-- Supplied material follows --
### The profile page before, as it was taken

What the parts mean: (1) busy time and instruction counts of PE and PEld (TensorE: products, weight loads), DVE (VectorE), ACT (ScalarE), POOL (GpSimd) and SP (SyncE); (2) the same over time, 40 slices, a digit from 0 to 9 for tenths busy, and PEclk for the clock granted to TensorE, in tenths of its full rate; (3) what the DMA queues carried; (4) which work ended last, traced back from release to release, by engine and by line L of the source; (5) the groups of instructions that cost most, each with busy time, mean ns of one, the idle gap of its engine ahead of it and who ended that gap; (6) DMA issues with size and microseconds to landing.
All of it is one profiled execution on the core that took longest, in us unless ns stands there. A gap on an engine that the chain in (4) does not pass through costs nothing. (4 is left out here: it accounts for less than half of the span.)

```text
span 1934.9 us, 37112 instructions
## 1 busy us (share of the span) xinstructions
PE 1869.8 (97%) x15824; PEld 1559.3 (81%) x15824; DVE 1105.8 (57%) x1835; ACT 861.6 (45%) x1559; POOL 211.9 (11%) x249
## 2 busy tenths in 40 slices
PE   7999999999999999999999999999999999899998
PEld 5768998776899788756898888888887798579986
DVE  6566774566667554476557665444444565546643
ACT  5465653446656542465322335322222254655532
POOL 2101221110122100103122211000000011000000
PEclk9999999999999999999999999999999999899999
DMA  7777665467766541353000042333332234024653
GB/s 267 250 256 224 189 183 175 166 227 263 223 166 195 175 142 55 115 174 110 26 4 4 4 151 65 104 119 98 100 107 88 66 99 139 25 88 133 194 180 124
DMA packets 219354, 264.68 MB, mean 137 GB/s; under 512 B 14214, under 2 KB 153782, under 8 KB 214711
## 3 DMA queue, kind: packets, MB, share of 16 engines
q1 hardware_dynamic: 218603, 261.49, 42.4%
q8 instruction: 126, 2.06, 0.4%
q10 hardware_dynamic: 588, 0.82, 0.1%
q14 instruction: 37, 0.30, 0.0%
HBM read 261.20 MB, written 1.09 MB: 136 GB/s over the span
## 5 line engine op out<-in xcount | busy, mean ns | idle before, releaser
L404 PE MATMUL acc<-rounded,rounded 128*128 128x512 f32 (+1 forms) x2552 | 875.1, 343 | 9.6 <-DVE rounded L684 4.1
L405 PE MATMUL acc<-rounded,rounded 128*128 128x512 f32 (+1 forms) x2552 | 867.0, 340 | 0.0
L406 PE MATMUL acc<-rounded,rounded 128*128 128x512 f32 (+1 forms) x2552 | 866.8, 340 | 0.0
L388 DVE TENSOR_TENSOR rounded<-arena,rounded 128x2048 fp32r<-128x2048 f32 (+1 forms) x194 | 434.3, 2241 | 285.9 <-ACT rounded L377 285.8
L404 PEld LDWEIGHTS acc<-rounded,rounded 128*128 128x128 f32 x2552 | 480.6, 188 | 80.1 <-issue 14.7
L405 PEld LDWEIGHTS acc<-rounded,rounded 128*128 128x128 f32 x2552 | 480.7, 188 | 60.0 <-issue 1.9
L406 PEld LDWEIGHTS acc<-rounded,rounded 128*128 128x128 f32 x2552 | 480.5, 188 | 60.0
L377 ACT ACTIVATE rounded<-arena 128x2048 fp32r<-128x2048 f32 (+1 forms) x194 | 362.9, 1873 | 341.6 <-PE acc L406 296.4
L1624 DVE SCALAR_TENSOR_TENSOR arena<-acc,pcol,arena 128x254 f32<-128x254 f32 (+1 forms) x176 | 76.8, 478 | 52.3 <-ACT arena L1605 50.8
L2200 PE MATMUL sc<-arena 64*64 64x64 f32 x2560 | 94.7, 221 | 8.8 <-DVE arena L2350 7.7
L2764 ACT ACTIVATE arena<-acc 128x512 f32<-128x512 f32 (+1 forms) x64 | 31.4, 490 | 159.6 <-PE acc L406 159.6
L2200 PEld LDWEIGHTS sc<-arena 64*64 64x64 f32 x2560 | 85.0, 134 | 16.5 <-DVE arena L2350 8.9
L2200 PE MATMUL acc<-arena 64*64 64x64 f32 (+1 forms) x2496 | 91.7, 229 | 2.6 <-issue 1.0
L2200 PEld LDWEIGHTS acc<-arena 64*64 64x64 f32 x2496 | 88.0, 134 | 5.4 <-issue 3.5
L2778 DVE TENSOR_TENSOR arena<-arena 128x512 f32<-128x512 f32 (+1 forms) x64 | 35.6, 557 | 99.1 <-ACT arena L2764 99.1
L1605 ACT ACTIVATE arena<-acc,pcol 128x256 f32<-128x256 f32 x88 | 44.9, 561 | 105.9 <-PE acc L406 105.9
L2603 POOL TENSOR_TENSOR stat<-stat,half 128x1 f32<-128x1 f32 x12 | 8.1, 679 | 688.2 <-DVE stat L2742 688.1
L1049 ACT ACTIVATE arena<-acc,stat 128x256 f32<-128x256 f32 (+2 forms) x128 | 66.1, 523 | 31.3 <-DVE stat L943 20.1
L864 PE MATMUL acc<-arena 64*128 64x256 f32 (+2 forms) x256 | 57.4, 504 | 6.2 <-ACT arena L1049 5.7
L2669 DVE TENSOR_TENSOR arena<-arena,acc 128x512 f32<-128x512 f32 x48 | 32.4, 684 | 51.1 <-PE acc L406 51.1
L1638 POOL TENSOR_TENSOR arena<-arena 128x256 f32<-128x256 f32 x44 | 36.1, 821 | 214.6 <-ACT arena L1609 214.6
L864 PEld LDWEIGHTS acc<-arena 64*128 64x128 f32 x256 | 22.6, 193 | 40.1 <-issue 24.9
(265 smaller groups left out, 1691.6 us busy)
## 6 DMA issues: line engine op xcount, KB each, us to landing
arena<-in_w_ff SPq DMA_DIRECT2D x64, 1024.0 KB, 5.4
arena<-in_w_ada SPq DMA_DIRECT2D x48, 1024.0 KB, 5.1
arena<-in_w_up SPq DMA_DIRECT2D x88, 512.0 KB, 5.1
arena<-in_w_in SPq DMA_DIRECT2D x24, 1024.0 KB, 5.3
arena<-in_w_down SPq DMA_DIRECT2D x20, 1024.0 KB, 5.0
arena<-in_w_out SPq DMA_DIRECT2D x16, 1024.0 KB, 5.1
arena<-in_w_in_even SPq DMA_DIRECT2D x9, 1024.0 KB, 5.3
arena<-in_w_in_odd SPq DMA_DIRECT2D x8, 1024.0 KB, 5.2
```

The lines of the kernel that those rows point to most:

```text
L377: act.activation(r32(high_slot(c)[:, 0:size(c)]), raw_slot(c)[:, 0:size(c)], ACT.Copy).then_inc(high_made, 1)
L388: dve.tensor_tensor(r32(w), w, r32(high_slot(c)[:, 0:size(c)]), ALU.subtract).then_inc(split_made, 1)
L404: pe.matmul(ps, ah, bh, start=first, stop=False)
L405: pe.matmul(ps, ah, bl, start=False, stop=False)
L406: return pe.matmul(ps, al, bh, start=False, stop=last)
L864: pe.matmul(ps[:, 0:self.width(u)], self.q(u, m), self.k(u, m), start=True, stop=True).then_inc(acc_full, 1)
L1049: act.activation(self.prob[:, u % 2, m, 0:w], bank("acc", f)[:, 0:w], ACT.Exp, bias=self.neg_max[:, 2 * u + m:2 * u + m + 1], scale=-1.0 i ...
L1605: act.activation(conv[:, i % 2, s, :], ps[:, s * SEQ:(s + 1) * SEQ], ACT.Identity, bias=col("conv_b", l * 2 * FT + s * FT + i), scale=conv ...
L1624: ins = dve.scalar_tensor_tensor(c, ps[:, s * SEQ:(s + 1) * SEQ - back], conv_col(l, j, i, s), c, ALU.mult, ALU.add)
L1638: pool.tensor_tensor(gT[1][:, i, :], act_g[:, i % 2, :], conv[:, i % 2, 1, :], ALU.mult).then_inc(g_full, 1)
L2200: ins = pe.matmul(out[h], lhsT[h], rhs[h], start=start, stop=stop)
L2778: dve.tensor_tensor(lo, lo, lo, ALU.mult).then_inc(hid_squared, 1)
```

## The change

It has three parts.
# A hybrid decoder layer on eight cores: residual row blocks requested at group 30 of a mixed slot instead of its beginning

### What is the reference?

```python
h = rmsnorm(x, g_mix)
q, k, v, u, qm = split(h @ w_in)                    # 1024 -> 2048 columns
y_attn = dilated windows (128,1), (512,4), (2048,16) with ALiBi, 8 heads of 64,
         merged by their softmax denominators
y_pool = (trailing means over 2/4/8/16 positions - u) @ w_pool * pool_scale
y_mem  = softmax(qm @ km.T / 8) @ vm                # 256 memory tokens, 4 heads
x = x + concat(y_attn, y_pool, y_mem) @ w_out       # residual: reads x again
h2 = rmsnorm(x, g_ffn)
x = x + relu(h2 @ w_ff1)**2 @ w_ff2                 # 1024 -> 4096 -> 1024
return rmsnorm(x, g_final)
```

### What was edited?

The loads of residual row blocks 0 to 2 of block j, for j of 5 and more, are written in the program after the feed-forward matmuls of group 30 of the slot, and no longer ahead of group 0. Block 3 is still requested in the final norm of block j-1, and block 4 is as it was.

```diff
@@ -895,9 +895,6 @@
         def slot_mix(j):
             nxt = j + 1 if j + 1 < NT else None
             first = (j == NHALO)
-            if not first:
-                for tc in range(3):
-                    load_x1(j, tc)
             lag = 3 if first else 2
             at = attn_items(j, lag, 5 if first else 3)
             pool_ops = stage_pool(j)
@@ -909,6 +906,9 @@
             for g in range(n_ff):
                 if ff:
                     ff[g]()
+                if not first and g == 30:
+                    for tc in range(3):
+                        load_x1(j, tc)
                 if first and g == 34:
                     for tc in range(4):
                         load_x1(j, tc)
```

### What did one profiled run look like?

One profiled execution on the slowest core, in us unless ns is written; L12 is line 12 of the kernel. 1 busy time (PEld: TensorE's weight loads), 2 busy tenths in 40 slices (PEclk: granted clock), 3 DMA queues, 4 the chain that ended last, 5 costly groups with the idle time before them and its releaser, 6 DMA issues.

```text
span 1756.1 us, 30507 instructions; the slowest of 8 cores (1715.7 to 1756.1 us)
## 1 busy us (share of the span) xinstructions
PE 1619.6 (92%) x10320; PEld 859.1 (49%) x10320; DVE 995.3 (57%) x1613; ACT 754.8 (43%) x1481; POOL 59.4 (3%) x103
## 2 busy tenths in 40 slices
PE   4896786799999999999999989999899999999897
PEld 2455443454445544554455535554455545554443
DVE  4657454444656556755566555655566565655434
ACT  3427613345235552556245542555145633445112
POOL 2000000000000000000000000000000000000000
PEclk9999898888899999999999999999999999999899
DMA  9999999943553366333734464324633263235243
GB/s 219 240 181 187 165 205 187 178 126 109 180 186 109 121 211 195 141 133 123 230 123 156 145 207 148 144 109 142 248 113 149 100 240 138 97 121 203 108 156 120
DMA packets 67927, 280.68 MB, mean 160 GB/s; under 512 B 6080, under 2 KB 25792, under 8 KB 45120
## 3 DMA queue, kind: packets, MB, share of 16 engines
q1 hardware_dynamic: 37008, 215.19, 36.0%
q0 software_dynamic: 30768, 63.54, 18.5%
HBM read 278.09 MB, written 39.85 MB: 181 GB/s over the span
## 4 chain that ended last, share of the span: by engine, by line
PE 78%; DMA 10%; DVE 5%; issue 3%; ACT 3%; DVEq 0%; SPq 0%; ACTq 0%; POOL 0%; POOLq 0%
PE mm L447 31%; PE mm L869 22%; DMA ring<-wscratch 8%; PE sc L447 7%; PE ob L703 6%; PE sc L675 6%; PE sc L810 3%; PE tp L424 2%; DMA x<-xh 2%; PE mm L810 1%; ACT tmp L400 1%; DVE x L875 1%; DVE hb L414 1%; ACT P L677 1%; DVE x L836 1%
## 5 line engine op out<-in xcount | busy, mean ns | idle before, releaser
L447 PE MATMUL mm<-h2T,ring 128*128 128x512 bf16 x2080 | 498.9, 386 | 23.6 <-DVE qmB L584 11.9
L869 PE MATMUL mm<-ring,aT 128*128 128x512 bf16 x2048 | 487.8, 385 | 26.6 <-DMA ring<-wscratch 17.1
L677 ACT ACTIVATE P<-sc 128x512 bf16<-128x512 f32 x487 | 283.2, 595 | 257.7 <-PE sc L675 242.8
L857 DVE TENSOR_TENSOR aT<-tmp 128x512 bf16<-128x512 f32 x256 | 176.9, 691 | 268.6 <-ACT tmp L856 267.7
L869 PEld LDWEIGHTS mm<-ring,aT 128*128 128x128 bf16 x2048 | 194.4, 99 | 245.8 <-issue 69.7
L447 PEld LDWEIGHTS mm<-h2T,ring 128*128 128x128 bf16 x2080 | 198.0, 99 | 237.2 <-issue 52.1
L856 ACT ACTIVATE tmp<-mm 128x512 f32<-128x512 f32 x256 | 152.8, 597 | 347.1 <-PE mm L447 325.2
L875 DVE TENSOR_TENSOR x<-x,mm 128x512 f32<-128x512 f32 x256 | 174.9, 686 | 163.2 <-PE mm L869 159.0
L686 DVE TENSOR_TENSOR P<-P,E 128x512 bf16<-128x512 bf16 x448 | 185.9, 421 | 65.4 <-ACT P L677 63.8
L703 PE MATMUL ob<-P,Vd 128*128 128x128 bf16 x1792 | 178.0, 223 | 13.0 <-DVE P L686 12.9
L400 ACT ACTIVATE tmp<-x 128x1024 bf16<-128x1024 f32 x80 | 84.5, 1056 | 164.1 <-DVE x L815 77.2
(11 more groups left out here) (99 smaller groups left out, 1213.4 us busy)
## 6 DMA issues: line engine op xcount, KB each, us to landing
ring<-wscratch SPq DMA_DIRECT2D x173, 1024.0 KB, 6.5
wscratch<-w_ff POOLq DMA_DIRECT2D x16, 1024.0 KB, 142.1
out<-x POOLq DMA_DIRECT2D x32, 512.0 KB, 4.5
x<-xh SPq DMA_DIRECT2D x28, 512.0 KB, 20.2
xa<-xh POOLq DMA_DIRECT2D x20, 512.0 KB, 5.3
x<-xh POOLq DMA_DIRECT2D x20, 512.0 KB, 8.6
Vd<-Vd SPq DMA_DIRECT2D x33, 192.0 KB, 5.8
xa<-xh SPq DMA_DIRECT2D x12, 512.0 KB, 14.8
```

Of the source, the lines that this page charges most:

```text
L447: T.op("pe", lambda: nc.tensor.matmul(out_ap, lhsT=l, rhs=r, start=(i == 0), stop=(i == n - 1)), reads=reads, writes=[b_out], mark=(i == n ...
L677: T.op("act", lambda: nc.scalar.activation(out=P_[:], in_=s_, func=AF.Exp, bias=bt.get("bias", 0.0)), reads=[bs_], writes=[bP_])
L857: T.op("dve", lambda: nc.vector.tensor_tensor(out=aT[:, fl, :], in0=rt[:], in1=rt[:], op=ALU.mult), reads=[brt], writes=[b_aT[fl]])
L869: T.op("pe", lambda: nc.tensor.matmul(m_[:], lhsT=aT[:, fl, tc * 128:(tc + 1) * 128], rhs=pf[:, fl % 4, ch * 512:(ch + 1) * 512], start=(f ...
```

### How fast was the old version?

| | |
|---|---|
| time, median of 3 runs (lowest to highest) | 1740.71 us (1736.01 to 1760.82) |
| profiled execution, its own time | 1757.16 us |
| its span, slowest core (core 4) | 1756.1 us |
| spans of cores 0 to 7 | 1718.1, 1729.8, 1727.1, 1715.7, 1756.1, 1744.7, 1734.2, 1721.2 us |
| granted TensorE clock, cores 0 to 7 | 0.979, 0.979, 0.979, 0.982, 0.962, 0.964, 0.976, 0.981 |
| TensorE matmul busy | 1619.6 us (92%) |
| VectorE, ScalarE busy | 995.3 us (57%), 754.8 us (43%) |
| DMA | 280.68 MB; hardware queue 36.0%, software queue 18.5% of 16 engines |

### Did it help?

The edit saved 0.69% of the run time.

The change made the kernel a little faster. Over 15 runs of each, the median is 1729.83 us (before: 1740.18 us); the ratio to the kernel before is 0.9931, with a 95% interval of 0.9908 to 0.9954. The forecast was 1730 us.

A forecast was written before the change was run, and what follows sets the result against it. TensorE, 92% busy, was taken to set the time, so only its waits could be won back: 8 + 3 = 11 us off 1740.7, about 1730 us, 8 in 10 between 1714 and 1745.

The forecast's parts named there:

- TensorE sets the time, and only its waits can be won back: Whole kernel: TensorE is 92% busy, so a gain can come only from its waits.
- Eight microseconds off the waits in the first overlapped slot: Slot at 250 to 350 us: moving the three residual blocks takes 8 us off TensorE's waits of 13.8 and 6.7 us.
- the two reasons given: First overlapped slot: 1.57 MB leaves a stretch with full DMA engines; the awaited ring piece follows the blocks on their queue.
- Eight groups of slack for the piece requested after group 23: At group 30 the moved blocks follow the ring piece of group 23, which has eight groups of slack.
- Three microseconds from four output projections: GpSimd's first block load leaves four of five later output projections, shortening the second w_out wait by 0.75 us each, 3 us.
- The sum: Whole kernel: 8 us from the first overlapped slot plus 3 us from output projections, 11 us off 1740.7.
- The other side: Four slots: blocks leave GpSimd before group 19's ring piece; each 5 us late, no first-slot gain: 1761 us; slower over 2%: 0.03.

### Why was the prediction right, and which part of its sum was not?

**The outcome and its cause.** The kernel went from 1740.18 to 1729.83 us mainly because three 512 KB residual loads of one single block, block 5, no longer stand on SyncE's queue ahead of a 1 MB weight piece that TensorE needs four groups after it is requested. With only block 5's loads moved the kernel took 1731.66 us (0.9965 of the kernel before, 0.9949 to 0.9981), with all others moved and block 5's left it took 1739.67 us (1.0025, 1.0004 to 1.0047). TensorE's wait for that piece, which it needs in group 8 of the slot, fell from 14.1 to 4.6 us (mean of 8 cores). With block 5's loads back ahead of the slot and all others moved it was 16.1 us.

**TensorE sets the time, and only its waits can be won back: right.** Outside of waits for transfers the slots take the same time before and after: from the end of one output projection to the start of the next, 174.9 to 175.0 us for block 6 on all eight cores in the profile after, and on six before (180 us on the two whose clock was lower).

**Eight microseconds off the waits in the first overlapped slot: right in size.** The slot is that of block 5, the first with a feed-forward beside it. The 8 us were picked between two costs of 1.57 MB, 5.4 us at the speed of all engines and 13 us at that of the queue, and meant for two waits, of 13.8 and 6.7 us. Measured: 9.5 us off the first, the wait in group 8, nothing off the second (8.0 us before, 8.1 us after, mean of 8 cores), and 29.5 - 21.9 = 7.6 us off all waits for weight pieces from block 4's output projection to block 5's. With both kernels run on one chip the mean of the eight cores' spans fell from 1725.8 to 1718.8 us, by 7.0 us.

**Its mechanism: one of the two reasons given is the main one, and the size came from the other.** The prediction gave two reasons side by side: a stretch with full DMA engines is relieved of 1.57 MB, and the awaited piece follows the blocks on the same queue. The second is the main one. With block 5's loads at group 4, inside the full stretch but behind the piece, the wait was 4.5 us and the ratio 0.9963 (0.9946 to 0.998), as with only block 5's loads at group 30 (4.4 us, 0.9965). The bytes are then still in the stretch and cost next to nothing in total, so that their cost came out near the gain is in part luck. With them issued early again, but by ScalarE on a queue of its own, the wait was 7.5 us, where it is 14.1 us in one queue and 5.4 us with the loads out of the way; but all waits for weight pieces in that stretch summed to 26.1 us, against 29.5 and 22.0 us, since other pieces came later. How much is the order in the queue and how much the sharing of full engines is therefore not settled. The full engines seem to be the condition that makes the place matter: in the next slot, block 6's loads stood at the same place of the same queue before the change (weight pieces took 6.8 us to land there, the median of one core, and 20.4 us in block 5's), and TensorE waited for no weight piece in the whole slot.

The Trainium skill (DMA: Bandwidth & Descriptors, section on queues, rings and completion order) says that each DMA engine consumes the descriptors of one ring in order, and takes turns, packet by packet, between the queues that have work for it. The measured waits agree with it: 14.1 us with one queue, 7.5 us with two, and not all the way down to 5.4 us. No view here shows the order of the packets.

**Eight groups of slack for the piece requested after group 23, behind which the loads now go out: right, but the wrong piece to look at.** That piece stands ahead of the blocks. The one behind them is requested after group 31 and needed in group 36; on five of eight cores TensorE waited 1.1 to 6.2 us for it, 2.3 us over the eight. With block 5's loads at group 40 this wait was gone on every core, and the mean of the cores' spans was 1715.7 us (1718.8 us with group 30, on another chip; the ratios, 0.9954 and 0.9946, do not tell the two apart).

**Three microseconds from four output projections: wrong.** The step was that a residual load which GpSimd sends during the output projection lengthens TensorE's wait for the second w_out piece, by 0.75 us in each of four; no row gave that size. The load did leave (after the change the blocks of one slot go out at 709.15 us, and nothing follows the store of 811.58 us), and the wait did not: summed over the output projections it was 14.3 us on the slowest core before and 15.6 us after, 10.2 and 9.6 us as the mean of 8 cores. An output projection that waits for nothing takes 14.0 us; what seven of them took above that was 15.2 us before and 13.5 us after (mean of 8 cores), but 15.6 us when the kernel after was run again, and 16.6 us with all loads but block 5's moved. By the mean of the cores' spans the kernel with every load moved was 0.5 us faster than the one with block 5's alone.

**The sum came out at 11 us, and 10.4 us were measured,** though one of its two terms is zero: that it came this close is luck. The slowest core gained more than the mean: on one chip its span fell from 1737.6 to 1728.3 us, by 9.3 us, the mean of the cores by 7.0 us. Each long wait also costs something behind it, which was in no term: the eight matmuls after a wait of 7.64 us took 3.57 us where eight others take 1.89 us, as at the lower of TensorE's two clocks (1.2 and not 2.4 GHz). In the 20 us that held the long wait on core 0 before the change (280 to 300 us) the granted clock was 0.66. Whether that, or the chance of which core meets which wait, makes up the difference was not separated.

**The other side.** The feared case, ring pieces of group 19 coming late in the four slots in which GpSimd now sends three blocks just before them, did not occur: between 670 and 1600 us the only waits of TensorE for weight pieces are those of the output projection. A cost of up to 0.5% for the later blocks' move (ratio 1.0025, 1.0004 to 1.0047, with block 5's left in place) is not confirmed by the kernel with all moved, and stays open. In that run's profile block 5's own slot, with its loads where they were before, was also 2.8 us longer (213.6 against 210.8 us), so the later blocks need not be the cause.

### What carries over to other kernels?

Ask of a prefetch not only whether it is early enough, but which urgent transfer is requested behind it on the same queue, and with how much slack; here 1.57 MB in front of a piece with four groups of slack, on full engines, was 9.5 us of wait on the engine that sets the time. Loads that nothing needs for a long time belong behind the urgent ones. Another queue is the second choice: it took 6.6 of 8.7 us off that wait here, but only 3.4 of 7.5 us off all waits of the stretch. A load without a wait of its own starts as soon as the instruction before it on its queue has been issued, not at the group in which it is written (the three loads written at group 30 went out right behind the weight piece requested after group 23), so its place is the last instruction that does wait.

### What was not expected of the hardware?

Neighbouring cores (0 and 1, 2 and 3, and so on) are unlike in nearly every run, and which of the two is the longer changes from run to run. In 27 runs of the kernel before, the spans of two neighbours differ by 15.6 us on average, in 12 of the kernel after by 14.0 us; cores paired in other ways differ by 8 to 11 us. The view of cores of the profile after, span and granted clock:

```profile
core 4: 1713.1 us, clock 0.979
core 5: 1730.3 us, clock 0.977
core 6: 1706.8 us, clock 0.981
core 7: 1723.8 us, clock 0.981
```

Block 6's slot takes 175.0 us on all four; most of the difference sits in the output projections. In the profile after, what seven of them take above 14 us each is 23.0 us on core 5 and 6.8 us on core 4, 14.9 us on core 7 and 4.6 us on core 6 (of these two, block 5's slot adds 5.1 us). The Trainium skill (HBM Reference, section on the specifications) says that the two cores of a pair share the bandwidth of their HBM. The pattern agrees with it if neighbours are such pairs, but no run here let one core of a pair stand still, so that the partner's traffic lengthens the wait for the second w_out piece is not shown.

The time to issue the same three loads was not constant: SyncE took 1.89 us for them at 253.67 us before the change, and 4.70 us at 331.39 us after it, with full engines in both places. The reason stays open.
-- Supplied material concluded --
**Problem statement:** Look above for the line containing "The change made". Output from there through the line containing "### Why was", exactly and inclusively.

**Answer section:**
The change made the kernel a little faster. Over 15 runs of each, the median is 1729.83 us (before: 1740.18 us); the ratio to the kernel before is 0.9931, with a 95% interval of 0.9908 to 0.9954. The forecast was 1730 us.

A forecast was written before the change was run, and what follows sets the result against it. TensorE, 92% busy, was taken to set the time, so only its waits could be won back: 8 + 3 = 11 us off 1740.7, about 1730 us, 8 in 10 between 1714 and 1745.

The forecast's parts named there:

- TensorE sets the time, and only its waits can be won back: Whole kernel: TensorE is 92% busy, so a gain can come only from its waits.
- Eight microseconds off the waits in the first overlapped slot: Slot at 250 to 350 us: moving the three residual blocks takes 8 us off TensorE's waits of 13.8 and 6.7 us.
- the two reasons given: First overlapped slot: 1.57 MB leaves a stretch with full DMA engines; the awaited ring piece follows the blocks on their queue.
- Eight groups of slack for the piece requested after group 23: At group 30 the moved blocks follow the ring piece of group 23, which has eight groups of slack.
- Three microseconds from four output projections: GpSimd's first block load leaves four of five later output projections, shortening the second w_out wait by 0.75 us each, 3 us.
- The sum: Whole kernel: 8 us from the first overlapped slot plus 3 us from output projections, 11 us off 1740.7.
- The other side: Four slots: blocks leave GpSimd before group 19's ring piece; each 5 us late, no first-slot gain: 1761 us; slower over 2%: 0.03.

### Why was the prediction right, and which part of its sum was not?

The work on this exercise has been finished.